What the task asks
Please reproduce, exactly and in full, the lines running from the one that contains "hy_short_w: float32 [1, 3, 3072]" to the end of the entries.

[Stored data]
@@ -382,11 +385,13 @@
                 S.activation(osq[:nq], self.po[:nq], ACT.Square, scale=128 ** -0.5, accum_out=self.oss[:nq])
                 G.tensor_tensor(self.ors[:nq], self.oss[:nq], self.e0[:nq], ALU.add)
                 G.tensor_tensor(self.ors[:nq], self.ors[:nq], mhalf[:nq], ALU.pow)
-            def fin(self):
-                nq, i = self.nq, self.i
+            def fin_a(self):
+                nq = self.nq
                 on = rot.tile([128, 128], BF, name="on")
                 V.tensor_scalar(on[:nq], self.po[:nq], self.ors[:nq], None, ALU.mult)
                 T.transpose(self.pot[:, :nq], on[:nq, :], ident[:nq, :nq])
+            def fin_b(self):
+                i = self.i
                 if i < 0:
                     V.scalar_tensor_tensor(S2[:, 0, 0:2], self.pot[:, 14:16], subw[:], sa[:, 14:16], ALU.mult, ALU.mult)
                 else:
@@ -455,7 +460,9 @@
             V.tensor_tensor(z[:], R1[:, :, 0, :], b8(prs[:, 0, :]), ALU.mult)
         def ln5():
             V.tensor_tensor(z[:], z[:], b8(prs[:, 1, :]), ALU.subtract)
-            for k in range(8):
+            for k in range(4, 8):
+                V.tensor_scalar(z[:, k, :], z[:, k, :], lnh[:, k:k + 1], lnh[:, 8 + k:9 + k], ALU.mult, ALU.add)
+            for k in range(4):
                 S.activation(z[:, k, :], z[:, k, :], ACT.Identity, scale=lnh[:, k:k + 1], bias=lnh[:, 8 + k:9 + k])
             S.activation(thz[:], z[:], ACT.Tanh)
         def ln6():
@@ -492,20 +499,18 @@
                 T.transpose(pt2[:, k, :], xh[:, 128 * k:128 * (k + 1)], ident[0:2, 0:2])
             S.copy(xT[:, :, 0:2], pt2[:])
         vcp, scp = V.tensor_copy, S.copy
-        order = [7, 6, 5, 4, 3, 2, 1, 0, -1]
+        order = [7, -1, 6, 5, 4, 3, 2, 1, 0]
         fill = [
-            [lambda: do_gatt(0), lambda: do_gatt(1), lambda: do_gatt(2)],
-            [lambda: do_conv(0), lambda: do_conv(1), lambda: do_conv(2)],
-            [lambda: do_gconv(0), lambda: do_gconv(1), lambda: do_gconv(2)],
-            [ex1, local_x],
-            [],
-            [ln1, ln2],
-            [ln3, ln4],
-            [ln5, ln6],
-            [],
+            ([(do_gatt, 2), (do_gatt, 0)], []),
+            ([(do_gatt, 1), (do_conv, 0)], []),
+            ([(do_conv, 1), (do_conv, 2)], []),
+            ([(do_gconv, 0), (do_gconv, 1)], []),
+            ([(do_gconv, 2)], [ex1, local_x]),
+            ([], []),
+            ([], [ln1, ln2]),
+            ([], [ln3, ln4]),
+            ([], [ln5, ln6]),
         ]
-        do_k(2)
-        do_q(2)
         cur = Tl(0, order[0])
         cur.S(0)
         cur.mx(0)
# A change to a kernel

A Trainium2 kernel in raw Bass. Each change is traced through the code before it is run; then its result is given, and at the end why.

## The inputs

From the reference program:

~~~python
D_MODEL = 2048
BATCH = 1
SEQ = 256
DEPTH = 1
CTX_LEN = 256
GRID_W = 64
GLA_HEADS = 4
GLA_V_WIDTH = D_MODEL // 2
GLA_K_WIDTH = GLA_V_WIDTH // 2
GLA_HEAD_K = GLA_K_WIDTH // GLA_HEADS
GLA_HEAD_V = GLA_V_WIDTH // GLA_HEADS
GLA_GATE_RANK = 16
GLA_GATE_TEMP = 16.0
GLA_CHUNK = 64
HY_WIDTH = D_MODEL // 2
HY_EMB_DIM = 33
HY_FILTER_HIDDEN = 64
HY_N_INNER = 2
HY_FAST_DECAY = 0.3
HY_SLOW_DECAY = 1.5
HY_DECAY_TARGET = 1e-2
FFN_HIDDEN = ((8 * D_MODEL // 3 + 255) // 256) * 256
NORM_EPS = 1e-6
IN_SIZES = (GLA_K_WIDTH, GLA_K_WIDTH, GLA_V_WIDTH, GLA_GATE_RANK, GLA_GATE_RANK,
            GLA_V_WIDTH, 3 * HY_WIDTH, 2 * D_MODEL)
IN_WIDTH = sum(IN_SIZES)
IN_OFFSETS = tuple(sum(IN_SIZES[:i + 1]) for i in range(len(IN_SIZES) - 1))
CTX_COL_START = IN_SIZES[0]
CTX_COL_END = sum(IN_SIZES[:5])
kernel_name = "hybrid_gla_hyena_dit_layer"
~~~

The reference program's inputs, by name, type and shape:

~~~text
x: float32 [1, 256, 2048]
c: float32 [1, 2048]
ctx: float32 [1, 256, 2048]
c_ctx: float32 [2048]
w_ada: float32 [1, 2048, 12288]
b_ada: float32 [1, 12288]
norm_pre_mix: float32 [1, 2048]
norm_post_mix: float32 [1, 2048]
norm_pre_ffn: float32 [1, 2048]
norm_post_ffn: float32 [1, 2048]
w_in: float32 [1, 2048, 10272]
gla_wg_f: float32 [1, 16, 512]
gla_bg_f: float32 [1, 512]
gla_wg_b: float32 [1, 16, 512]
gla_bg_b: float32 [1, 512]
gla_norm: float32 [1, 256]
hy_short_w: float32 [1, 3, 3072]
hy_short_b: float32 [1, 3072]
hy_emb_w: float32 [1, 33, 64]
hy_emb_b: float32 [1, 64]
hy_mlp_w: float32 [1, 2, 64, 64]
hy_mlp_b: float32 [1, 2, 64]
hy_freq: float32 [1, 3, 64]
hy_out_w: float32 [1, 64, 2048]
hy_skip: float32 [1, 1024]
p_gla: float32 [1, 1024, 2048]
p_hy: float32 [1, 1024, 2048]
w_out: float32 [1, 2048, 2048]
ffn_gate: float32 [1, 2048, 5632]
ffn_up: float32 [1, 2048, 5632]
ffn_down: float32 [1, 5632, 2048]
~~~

Result of the exercise
hy_short_w: float32 [1, 3, 3072]
hy_short_b: float32 [1, 3072]
hy_emb_w: float32 [1, 33, 64]
hy_emb_b: float32 [1, 64]
hy_mlp_w: float32 [1, 2, 64, 64]
hy_mlp_b: float32 [1, 2, 64]
hy_freq: float32 [1, 3, 64]
hy_out_w: float32 [1, 64, 2048]
hy_skip: float32 [1, 1024]
p_gla: float32 [1, 1024, 2048]
p_hy: float32 [1, 1024, 2048]
w_out: float32 [1, 2048, 2048]
ffn_gate: float32 [1, 2048, 5632]
ffn_up: float32 [1, 2048, 5632]
ffn_down: float32 [1, 5632, 2048]
~~~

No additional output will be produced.